* REQUIRED ACTION *
In the data below, how many lines include the string "finished"? Give only the number.

* SUPPLIED DATA *
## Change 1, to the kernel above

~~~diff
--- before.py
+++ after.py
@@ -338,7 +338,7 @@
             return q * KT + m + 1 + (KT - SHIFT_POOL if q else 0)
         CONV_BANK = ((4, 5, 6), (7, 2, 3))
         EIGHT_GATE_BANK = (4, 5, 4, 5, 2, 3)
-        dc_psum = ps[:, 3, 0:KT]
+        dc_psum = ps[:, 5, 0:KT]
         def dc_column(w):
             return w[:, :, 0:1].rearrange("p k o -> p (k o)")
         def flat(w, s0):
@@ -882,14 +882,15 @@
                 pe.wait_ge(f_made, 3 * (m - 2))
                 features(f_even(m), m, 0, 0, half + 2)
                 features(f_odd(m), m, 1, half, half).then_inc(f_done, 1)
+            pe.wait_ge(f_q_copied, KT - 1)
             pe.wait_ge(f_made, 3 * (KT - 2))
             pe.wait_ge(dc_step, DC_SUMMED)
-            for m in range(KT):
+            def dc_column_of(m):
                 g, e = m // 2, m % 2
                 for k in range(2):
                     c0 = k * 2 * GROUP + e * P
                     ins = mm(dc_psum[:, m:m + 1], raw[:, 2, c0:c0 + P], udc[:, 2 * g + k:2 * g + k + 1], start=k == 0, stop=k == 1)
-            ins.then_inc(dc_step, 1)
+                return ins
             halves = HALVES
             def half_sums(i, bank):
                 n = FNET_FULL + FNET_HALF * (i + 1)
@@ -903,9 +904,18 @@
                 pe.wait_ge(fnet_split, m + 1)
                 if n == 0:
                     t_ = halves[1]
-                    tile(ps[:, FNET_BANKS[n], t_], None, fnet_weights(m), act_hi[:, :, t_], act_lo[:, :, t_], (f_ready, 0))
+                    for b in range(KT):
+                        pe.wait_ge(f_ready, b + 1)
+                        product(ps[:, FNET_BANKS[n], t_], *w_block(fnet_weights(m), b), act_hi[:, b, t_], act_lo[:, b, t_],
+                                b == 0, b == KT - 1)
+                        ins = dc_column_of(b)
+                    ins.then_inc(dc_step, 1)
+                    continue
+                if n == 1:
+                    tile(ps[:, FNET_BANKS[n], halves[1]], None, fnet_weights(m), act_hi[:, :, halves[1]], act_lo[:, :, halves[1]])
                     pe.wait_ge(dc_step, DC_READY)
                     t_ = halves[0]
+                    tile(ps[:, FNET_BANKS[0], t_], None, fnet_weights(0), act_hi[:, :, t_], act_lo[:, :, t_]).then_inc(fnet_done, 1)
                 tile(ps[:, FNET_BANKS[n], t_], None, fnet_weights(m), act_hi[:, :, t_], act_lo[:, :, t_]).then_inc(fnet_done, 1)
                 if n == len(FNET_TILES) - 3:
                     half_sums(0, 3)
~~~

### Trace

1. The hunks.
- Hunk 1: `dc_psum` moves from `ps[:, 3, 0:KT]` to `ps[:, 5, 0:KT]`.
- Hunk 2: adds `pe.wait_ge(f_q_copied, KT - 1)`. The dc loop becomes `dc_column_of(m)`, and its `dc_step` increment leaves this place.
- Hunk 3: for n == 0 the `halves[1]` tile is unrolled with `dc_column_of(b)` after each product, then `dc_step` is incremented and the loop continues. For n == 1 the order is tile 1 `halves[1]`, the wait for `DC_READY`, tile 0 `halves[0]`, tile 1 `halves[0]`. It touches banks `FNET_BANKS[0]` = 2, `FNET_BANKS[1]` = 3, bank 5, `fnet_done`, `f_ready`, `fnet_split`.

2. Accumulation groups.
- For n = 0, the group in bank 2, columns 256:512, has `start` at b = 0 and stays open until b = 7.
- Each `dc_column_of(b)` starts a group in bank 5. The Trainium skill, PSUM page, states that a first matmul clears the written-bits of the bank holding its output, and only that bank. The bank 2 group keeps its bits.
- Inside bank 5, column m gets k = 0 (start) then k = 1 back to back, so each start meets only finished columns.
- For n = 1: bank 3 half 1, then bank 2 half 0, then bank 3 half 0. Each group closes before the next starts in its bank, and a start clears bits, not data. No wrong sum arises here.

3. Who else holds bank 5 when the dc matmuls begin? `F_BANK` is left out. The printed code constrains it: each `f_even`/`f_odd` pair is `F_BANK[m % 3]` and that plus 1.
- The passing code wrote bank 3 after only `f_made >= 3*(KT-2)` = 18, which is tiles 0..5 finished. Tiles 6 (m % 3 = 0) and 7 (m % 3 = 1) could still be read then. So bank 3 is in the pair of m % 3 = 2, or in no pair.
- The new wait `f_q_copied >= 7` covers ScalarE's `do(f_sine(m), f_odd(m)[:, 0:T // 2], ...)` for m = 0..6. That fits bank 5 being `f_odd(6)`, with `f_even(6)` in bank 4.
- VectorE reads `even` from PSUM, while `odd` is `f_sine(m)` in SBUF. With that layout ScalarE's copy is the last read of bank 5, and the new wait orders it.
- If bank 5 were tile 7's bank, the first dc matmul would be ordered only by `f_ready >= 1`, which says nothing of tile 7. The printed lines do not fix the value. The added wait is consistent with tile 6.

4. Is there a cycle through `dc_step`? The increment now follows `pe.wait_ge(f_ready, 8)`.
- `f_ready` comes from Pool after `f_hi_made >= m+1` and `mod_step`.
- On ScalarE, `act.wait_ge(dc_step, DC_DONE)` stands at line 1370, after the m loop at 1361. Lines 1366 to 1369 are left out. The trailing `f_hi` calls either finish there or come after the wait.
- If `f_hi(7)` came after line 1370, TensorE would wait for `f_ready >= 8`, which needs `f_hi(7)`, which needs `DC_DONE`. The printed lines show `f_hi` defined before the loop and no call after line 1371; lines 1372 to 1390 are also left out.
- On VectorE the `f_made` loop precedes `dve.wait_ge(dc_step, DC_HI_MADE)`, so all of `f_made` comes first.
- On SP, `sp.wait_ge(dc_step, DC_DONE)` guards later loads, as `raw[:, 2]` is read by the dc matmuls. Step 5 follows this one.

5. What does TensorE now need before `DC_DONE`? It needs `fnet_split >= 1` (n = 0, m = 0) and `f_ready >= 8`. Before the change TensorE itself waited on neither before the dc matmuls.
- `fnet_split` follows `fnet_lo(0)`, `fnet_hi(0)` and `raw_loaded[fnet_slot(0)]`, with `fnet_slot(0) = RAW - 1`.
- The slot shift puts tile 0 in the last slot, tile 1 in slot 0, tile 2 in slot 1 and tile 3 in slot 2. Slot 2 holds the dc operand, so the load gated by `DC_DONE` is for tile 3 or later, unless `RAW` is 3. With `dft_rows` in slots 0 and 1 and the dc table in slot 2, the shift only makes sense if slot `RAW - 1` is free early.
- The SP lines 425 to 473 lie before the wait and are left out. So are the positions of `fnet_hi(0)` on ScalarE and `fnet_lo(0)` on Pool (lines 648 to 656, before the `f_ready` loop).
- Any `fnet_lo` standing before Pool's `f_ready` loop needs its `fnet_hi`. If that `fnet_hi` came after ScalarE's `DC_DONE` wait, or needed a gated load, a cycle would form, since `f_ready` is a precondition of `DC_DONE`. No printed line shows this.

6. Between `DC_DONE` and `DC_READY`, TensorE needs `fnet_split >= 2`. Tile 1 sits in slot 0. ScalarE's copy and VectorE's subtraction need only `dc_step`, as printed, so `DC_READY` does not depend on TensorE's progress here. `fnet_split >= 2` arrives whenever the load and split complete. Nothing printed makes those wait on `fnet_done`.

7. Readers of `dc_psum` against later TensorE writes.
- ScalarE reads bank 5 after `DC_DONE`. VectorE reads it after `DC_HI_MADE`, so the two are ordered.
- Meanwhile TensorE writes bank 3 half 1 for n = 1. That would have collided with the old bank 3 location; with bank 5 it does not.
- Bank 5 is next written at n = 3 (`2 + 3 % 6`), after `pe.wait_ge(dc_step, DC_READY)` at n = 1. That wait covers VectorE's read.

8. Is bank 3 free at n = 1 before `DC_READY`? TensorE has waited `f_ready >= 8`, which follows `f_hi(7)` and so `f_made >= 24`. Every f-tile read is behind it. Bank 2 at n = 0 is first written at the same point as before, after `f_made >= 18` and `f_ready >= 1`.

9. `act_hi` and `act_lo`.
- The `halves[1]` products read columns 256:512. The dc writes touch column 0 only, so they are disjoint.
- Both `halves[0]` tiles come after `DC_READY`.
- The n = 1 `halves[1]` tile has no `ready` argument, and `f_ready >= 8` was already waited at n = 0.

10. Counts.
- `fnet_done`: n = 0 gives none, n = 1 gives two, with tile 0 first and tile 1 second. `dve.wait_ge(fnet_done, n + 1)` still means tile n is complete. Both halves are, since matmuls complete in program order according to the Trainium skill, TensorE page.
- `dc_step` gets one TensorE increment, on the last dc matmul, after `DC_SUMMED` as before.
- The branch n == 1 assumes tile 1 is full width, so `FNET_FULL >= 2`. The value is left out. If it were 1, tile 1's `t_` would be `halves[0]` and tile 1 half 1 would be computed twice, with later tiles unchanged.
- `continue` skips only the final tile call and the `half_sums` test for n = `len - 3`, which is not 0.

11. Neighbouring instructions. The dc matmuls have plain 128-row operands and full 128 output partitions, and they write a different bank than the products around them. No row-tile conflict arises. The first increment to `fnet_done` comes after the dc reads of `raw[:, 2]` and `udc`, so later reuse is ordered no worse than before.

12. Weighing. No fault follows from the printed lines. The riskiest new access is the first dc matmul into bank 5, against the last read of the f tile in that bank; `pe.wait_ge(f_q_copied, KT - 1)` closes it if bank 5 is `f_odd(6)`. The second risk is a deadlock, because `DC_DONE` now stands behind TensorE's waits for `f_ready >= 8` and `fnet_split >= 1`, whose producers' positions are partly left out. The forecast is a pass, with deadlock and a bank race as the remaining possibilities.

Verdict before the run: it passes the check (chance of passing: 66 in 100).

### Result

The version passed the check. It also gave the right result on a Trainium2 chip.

* SOLUTION TO THE EXERCISE *
2